**What is being asked**.
Given the records below, would you repeat exactly the lines that begin at the one containing "together, 34 to 36." and end at the one containing "All from block", inclusive?

Collection entries

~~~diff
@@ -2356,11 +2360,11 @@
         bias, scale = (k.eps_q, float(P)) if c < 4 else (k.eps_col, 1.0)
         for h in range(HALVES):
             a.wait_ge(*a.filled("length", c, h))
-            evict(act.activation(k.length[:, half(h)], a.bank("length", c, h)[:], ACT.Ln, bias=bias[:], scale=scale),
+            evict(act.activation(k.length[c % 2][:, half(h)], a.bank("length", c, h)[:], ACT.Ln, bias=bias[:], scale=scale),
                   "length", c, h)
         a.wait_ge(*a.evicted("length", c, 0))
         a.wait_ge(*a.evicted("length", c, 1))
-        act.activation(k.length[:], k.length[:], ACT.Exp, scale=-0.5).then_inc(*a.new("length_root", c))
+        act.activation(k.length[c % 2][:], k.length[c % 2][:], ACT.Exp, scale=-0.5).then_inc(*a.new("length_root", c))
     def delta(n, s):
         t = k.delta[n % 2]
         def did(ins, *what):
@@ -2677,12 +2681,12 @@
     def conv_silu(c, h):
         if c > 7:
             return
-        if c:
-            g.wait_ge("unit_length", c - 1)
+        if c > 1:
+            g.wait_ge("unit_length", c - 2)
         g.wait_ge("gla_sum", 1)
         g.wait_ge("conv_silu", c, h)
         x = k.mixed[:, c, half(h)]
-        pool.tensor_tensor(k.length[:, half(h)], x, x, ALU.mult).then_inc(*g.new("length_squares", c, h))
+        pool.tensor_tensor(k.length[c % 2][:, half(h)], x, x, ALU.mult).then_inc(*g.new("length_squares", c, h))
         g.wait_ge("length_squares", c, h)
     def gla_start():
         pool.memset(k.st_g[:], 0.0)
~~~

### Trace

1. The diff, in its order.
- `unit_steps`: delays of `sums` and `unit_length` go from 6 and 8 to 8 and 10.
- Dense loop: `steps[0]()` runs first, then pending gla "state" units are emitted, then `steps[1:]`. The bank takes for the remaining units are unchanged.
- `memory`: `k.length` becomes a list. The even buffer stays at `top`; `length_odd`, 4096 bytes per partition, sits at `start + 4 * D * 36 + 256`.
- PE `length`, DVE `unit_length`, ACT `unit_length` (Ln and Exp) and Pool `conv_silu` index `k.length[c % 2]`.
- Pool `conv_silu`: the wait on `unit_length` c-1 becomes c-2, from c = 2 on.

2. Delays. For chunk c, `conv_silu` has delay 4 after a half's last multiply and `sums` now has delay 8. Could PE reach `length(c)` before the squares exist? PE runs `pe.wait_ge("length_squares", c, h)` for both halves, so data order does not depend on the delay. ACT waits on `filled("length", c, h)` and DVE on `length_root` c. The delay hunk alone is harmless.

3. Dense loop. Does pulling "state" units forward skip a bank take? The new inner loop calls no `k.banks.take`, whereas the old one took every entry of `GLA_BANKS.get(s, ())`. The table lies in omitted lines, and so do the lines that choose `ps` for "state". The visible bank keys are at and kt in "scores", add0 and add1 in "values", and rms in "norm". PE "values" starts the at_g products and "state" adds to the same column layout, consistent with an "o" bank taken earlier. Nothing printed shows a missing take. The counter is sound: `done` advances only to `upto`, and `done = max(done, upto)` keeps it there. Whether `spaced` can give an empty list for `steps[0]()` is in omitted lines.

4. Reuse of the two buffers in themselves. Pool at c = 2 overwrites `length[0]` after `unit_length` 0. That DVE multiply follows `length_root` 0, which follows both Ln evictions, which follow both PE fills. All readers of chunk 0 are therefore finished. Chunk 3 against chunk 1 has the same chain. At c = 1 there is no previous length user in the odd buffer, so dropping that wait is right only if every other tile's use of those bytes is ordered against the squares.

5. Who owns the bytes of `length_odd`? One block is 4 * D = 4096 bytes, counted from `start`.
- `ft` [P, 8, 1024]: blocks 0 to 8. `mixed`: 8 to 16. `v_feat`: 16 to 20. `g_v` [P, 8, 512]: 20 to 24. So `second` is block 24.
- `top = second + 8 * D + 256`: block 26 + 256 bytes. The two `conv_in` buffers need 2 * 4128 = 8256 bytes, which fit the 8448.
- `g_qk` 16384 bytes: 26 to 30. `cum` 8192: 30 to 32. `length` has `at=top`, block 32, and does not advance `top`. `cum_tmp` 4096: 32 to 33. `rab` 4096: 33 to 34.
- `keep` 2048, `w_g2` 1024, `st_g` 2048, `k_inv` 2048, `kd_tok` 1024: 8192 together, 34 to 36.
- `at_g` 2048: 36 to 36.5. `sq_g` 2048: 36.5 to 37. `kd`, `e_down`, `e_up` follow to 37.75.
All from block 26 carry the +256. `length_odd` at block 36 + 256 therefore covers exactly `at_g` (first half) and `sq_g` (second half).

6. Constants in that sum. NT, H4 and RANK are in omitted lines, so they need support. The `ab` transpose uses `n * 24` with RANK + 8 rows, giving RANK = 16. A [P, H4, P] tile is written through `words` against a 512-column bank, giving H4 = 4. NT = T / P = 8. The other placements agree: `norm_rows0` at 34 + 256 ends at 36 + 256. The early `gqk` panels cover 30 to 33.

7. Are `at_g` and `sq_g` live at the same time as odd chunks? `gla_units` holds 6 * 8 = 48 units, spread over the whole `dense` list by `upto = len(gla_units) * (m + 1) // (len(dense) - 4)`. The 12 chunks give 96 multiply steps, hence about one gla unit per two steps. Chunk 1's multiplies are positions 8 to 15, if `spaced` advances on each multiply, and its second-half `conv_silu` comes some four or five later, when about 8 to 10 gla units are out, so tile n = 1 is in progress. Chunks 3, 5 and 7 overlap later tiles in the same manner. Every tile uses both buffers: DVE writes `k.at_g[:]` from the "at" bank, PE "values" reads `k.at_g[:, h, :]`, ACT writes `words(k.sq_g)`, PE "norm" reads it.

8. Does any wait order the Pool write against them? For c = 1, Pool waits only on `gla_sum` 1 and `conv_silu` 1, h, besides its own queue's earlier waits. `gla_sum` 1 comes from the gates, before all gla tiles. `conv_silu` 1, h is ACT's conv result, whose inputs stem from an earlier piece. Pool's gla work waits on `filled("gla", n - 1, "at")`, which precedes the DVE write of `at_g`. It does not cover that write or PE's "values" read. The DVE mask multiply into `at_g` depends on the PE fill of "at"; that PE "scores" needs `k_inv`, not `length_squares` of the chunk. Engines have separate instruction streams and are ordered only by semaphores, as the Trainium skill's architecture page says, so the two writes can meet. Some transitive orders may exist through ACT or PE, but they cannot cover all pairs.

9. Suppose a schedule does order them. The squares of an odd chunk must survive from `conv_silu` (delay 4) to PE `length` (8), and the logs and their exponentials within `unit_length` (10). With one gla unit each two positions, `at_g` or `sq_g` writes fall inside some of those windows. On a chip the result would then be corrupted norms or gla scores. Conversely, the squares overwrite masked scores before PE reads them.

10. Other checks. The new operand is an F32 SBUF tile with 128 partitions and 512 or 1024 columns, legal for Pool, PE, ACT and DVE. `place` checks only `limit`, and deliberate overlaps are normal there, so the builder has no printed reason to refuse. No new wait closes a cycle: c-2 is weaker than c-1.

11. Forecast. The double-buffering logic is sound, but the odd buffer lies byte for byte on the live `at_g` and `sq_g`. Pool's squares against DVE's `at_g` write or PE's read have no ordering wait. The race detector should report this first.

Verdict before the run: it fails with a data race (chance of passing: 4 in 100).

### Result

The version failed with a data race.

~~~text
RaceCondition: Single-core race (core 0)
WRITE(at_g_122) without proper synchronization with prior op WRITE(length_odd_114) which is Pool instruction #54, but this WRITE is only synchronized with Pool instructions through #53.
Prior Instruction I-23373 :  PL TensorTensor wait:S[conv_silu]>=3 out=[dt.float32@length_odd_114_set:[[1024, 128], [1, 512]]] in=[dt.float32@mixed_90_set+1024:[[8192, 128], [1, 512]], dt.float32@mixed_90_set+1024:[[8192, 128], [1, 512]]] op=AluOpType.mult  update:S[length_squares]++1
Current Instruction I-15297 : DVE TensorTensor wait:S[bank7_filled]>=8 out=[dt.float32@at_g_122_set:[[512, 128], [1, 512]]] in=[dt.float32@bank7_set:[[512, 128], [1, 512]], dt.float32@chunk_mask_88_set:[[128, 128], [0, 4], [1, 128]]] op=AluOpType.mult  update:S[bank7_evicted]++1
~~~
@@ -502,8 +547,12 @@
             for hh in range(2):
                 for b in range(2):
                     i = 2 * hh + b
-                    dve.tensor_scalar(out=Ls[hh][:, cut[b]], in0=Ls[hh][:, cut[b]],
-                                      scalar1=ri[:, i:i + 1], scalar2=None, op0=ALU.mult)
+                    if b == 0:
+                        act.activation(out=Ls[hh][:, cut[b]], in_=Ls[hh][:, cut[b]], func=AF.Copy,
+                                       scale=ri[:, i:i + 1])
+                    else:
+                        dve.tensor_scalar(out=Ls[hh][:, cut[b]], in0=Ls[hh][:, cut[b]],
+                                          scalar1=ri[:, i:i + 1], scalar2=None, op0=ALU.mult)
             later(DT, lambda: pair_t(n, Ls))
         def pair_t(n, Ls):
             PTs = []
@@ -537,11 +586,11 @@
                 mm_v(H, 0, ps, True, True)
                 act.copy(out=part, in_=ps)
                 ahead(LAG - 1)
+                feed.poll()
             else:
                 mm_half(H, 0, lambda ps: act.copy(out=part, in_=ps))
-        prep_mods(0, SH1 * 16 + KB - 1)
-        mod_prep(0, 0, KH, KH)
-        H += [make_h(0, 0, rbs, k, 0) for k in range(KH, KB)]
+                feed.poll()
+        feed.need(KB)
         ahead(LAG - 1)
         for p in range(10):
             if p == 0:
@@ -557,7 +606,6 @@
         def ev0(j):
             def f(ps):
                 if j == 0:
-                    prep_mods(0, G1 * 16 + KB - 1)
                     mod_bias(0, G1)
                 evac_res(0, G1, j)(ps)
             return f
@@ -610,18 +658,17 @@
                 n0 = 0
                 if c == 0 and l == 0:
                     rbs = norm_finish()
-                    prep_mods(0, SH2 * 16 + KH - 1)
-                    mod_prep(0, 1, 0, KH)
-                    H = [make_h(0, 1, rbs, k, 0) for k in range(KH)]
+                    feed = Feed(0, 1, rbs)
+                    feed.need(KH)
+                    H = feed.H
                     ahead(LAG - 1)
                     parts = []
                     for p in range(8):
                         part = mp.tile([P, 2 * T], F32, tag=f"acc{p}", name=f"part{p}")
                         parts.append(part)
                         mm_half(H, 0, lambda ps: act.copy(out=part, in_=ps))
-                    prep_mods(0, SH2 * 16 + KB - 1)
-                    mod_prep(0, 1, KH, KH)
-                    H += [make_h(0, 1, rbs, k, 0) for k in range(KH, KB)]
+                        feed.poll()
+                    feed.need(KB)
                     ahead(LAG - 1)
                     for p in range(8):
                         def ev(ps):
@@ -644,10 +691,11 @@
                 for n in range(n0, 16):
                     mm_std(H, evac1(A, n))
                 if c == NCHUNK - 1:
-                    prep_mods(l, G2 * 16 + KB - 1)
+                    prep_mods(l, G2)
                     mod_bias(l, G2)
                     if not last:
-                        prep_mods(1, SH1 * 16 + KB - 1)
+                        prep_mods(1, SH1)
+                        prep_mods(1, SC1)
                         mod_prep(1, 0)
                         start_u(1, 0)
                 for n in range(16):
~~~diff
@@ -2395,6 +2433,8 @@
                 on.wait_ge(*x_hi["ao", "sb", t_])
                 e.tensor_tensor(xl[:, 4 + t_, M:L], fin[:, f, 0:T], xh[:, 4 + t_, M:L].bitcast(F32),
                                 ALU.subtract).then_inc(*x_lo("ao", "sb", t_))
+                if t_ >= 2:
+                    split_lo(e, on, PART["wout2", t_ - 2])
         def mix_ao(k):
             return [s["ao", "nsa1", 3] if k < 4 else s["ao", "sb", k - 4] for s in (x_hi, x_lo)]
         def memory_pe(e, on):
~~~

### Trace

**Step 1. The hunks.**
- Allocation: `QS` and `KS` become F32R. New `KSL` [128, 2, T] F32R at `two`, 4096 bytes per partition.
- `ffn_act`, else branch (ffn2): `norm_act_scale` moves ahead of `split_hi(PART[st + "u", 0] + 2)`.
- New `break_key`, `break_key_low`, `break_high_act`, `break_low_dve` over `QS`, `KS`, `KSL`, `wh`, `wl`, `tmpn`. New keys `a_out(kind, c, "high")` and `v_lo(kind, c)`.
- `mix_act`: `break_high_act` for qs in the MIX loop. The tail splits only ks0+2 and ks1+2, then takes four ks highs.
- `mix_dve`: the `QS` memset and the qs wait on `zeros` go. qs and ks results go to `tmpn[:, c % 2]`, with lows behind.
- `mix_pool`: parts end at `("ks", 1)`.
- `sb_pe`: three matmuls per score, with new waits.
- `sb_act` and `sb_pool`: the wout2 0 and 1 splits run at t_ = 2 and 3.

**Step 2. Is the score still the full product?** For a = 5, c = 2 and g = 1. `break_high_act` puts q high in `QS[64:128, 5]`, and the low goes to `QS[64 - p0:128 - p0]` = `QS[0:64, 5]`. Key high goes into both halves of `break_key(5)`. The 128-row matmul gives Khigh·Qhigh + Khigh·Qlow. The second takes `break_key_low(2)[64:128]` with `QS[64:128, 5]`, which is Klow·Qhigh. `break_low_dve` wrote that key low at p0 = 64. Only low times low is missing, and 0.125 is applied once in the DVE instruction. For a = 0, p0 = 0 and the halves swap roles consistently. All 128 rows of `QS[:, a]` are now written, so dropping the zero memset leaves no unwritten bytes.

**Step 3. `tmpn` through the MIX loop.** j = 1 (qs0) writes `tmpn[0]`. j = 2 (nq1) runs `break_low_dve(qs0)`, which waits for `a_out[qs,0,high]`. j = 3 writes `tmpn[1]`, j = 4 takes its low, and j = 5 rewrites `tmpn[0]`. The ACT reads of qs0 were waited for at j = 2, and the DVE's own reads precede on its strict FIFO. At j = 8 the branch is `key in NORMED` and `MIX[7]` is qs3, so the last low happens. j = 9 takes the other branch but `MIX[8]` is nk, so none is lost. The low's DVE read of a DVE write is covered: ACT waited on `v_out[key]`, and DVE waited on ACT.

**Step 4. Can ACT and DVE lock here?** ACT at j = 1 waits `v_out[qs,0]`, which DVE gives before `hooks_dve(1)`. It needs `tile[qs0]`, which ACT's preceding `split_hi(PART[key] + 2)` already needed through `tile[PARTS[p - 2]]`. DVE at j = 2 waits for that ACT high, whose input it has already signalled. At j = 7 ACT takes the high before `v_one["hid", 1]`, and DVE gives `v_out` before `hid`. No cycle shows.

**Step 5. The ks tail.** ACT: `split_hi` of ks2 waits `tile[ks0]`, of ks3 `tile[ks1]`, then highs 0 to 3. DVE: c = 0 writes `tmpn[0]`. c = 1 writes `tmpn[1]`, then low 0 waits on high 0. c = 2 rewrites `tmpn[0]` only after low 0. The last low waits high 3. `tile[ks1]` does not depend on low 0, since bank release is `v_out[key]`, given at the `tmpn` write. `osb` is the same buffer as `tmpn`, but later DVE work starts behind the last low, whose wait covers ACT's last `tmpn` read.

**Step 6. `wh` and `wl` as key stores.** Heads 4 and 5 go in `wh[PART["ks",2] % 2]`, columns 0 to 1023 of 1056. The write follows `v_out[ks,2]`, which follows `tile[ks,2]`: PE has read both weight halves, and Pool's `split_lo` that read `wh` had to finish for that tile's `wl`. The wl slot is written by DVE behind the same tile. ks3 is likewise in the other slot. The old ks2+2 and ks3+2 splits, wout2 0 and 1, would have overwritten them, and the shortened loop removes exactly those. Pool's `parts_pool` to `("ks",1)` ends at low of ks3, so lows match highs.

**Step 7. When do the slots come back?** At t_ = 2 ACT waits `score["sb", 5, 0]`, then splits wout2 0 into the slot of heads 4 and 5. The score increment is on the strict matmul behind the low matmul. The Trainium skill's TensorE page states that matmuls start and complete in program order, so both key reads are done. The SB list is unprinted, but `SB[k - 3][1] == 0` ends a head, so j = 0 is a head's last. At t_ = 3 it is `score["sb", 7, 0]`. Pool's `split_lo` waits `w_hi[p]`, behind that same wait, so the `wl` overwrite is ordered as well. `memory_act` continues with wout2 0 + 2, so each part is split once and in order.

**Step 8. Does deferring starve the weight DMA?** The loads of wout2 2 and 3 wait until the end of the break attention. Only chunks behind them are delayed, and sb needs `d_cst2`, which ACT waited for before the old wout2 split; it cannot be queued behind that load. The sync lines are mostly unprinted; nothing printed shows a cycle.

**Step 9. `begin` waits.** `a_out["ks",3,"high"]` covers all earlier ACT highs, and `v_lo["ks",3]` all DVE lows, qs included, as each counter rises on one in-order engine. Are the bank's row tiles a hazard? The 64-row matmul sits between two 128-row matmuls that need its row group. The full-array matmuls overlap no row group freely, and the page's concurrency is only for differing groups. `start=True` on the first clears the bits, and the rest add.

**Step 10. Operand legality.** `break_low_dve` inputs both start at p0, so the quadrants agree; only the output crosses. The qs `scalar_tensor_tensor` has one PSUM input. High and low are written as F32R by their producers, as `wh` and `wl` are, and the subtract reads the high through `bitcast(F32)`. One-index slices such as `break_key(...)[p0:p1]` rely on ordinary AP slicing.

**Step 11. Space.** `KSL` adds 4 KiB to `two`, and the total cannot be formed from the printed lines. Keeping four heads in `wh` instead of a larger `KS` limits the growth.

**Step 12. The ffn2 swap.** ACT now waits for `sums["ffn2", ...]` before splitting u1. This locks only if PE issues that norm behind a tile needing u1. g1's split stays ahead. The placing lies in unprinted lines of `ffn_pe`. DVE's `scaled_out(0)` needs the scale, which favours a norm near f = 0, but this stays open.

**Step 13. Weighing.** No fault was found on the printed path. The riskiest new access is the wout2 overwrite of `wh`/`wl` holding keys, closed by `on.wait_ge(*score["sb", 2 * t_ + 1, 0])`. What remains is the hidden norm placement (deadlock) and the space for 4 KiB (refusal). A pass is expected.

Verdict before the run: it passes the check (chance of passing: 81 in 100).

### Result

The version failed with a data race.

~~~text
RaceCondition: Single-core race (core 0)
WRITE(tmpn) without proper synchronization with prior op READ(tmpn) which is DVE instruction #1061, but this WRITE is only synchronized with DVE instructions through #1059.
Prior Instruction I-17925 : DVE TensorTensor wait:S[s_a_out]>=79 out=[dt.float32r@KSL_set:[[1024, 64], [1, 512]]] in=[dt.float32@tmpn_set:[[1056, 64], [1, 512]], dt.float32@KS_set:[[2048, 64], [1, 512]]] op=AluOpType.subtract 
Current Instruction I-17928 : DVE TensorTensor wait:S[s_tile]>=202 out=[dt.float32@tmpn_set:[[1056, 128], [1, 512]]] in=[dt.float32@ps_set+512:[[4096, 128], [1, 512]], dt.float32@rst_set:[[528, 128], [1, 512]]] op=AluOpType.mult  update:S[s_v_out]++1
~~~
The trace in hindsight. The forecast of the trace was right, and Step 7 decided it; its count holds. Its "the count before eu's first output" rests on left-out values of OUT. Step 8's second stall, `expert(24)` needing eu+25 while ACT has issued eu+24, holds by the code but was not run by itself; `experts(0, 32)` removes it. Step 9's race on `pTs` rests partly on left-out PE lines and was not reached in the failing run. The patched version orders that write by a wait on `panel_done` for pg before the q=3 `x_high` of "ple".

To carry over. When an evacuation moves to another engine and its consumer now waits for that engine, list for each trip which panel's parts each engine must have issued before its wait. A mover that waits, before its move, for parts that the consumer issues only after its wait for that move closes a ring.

**Exercise solution**.
- `keep` 2048, `w_g2` 1024, `st_g` 2048, `k_inv` 2048, `kd_tok` 1024: 8192 together, 34 to 36.
- `at_g` 2048: 36 to 36.5. `sq_g` 2048: 36.5 to 37. `kd`, `e_down`, `e_up` follow to 37.75.
All from block 26 carry the +256. `length_odd` at block 36 + 256 therefore covers exactly `at_g` (first half) and `sq_g` (second half).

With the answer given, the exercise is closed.